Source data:

· · · ·

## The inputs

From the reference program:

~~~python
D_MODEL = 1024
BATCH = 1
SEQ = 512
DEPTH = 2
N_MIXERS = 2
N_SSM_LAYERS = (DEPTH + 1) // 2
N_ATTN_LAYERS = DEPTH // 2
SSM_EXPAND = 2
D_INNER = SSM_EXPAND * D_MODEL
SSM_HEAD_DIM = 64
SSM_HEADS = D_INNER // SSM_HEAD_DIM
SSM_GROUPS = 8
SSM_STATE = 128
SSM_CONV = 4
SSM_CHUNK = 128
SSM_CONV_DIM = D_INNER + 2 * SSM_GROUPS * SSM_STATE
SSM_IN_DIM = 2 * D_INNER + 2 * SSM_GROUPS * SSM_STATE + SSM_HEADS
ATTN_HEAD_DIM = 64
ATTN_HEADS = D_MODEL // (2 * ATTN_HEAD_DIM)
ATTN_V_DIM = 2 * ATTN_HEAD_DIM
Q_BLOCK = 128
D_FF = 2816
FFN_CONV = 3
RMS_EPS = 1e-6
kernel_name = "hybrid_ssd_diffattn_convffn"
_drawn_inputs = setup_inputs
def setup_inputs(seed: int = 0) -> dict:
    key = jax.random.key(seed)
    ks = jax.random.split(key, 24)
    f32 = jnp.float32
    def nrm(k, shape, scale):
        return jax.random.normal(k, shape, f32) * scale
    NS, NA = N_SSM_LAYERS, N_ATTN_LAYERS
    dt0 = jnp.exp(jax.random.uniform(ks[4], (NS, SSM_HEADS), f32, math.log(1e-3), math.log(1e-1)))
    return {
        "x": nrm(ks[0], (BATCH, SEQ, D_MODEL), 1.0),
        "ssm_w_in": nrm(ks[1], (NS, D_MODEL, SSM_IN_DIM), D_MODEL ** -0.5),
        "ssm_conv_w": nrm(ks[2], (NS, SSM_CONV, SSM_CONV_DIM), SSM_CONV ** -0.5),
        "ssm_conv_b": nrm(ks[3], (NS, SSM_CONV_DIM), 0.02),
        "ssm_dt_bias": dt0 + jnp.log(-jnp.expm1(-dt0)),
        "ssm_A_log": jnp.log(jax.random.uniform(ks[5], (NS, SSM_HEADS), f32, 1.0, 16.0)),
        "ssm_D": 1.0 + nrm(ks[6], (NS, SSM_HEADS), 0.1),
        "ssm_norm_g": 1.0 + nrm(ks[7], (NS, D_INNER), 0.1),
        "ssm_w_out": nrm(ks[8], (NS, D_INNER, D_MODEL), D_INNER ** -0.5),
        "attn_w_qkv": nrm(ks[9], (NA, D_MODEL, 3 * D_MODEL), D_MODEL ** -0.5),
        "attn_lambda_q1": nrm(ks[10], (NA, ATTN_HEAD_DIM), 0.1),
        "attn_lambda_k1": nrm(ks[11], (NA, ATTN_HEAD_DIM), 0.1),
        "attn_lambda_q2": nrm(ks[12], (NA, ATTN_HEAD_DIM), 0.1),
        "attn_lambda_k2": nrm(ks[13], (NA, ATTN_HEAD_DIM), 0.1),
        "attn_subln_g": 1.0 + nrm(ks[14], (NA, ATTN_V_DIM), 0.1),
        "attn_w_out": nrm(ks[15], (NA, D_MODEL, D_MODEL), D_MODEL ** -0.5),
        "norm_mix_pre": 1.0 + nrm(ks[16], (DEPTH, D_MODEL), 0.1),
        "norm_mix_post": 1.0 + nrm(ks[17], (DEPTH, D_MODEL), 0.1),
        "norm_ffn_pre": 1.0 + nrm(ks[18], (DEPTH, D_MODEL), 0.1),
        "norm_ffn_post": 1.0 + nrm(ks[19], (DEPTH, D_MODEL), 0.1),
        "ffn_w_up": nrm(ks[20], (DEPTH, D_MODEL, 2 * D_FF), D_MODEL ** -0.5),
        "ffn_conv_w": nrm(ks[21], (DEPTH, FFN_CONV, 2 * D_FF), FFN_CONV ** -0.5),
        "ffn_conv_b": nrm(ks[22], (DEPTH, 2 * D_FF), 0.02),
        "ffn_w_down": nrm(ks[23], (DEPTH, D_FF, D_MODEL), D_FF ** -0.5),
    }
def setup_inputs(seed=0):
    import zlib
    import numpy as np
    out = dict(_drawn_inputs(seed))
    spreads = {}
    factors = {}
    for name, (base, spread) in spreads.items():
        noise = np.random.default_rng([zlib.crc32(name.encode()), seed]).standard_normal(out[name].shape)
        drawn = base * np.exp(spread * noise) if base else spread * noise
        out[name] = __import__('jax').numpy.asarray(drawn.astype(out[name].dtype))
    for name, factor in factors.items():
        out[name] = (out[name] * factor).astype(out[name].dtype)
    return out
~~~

· · · ·

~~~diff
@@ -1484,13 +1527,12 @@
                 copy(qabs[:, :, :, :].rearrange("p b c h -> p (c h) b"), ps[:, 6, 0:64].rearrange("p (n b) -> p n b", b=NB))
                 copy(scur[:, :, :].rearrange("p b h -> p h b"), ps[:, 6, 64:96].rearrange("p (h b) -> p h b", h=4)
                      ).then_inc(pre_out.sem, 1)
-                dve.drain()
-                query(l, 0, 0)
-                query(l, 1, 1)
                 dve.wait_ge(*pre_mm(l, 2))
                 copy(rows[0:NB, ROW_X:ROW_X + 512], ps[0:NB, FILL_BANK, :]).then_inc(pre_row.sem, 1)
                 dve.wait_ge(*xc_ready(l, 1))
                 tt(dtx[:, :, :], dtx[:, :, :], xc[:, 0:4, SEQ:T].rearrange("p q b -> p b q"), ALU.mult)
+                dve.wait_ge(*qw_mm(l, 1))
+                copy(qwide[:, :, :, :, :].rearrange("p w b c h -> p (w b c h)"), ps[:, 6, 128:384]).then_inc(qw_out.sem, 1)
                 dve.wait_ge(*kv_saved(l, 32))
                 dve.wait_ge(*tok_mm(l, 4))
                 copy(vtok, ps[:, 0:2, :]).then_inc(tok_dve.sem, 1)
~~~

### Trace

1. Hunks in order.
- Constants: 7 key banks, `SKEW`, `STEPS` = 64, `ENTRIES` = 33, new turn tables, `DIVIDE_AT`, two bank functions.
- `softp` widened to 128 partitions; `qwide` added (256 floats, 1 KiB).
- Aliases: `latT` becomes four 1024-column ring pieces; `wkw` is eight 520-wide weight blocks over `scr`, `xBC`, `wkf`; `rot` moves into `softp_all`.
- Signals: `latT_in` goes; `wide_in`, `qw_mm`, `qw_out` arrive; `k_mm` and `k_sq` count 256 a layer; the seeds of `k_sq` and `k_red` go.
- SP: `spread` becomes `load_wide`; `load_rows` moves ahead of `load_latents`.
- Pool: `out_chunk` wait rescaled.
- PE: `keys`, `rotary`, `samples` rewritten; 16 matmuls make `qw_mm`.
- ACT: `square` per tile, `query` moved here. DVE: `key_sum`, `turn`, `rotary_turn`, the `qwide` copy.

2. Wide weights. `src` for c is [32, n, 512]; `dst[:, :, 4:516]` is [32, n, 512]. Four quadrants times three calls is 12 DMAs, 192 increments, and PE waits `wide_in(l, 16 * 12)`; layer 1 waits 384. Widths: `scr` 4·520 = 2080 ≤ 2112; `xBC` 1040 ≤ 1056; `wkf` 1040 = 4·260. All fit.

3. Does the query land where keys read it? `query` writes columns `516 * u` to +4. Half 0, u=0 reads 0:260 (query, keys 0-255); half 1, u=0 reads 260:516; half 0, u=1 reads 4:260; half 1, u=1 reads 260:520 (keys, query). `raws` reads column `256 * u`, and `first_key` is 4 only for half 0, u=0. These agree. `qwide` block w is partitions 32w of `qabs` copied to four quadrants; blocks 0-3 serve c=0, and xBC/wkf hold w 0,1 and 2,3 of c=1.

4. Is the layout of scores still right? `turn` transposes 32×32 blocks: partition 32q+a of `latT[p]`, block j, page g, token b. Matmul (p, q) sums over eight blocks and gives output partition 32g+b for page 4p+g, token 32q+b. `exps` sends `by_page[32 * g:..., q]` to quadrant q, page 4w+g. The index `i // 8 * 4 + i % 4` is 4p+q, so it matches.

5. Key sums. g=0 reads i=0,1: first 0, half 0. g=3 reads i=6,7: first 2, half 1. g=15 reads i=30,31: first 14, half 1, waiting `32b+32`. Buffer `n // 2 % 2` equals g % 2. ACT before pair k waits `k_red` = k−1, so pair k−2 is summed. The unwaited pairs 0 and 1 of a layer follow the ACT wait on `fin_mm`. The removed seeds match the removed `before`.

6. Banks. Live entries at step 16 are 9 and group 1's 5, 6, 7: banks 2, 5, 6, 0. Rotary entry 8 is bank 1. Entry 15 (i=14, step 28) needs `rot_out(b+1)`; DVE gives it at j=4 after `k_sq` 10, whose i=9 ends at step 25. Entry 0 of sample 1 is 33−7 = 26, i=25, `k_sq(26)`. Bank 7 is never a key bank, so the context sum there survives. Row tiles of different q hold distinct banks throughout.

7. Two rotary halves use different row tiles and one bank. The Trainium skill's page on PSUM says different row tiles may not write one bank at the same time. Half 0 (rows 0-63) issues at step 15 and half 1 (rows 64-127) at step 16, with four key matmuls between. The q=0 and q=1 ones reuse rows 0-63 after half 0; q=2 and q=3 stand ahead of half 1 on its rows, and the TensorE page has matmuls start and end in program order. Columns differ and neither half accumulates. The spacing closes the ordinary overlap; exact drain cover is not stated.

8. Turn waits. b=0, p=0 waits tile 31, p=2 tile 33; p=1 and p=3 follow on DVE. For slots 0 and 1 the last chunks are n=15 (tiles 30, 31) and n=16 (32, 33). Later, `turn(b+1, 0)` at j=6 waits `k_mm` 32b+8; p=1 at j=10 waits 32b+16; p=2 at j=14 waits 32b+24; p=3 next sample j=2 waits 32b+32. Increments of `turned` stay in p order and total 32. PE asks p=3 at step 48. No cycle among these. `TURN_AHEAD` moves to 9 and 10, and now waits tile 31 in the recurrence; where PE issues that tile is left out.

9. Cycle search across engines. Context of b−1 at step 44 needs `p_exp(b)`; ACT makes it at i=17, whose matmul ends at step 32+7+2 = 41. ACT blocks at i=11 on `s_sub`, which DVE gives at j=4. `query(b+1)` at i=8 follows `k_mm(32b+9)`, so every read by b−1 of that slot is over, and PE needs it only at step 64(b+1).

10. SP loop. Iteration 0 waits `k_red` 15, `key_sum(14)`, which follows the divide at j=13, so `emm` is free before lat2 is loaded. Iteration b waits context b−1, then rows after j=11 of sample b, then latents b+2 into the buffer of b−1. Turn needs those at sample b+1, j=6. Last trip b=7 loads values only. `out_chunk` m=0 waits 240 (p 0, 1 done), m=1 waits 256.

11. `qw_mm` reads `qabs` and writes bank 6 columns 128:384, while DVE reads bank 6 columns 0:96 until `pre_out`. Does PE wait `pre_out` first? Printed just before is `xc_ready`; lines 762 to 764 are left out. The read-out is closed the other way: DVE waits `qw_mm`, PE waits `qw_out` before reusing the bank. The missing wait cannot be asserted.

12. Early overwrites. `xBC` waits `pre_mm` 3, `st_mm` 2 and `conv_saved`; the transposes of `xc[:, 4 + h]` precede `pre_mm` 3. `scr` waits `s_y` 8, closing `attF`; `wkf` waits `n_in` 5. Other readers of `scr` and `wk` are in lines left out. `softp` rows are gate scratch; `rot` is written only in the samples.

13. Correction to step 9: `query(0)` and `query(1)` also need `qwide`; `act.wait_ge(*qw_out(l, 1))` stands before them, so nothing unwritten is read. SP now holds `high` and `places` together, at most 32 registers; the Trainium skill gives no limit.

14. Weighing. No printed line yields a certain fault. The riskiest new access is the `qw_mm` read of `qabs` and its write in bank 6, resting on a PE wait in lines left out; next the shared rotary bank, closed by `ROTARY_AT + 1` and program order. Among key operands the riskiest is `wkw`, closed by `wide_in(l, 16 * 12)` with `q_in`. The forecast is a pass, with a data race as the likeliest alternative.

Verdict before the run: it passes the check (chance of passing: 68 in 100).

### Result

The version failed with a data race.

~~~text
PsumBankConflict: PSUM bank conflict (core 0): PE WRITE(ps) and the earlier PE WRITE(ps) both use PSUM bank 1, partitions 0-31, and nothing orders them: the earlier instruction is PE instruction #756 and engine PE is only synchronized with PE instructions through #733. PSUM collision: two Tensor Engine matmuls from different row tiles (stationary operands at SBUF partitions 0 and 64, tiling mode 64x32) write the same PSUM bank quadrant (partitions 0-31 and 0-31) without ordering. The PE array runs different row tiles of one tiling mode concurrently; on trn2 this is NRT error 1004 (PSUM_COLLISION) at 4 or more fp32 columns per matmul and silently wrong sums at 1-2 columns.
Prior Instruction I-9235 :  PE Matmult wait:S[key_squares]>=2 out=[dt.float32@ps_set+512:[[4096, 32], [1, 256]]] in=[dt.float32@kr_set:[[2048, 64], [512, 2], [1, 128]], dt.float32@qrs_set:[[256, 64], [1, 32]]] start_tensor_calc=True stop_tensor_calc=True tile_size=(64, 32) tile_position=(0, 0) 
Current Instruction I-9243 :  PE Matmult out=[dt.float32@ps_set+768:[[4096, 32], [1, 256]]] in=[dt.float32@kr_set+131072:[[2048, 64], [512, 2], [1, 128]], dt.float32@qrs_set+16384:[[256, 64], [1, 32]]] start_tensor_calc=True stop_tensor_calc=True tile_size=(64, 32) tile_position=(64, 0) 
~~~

· · · ·

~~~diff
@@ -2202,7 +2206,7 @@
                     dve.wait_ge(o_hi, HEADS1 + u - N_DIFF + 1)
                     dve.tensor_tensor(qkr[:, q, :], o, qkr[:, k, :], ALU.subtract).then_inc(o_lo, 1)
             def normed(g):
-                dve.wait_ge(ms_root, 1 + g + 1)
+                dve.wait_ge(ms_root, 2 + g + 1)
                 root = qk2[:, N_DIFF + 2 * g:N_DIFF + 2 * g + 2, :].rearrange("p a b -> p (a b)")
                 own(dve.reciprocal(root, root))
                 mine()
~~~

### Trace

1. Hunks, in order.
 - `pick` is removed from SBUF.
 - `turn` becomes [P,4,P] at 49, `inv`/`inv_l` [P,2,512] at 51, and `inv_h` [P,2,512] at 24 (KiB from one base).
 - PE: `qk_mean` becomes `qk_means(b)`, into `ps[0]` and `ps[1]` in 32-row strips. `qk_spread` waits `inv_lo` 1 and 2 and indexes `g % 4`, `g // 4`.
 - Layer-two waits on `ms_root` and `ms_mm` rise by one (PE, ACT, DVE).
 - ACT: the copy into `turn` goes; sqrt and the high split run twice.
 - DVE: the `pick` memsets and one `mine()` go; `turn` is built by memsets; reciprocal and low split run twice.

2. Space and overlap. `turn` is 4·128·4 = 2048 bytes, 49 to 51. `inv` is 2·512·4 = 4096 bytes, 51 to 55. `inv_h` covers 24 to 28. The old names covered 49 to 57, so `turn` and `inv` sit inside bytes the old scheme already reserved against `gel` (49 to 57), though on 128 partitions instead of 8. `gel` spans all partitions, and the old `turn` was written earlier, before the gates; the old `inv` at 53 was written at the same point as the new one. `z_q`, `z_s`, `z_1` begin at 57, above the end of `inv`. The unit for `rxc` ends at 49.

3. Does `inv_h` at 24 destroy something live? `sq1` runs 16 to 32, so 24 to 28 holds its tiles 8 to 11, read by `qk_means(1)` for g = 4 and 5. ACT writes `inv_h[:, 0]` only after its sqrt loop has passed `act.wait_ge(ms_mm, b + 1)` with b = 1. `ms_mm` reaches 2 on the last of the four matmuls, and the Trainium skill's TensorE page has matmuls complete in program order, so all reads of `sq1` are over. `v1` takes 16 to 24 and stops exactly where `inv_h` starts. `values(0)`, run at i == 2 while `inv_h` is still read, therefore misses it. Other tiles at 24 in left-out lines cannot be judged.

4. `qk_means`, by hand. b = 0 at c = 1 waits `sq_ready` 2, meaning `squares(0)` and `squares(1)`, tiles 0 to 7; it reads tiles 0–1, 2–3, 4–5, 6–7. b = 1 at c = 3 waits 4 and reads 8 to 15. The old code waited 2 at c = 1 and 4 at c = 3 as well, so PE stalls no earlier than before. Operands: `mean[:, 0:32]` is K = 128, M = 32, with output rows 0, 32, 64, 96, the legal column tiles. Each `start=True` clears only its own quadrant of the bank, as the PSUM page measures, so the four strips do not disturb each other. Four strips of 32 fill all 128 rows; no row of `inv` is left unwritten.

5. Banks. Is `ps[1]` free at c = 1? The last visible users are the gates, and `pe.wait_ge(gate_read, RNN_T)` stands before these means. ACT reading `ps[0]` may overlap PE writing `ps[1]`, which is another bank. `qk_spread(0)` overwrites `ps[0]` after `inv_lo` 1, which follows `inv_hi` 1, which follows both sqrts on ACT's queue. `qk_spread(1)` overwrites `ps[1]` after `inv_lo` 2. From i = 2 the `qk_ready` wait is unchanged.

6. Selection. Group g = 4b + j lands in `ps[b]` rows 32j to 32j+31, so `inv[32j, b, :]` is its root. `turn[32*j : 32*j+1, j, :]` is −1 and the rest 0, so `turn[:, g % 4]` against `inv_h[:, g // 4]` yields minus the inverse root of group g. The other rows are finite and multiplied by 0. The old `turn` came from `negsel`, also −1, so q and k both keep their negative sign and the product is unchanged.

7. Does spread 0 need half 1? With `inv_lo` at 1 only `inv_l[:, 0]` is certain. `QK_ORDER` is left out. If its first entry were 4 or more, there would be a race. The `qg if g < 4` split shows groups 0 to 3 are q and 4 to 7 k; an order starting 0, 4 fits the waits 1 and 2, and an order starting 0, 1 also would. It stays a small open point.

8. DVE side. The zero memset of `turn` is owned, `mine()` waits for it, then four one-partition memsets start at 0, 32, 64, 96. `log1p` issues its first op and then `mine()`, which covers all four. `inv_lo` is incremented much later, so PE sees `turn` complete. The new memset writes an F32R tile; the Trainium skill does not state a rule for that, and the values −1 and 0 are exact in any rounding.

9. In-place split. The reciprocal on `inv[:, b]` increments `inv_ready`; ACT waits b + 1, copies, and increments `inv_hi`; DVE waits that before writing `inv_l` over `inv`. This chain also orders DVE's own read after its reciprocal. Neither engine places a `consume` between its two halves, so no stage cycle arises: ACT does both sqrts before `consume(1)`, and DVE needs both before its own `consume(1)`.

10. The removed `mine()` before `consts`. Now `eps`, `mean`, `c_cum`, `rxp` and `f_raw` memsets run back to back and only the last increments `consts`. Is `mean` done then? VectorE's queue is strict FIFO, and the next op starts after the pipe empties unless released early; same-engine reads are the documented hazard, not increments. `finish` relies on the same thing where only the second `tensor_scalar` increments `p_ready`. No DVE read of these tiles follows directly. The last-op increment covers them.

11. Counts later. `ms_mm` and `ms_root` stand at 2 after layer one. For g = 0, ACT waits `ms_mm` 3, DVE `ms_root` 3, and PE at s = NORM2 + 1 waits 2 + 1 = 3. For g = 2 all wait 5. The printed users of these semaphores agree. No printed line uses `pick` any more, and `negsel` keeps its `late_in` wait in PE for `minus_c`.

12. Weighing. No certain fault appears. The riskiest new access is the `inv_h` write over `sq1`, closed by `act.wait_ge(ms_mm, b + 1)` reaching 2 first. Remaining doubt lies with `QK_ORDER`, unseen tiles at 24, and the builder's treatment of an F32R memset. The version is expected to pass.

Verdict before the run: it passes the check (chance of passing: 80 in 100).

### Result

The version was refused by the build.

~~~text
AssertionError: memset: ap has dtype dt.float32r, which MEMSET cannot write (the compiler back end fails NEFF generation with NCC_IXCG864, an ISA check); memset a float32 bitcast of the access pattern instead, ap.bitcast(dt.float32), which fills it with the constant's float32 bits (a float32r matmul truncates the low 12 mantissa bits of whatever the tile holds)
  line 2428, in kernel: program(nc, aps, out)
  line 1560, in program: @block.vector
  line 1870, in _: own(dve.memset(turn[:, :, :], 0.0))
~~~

· · · ·

Gather every line from the entries above where the word "high" appears, and copy them.

13. Correction to step 9: `query(0)` and `query(1)` also need `qwide`; `act.wait_ge(*qw_out(l, 1))` stands before them, so nothing unwritten is read. SP now holds `high` and `places` together, at most 32 registers; the Trainium skill gives no limit.
 - ACT: the copy into `turn` goes; sqrt and the high split run twice.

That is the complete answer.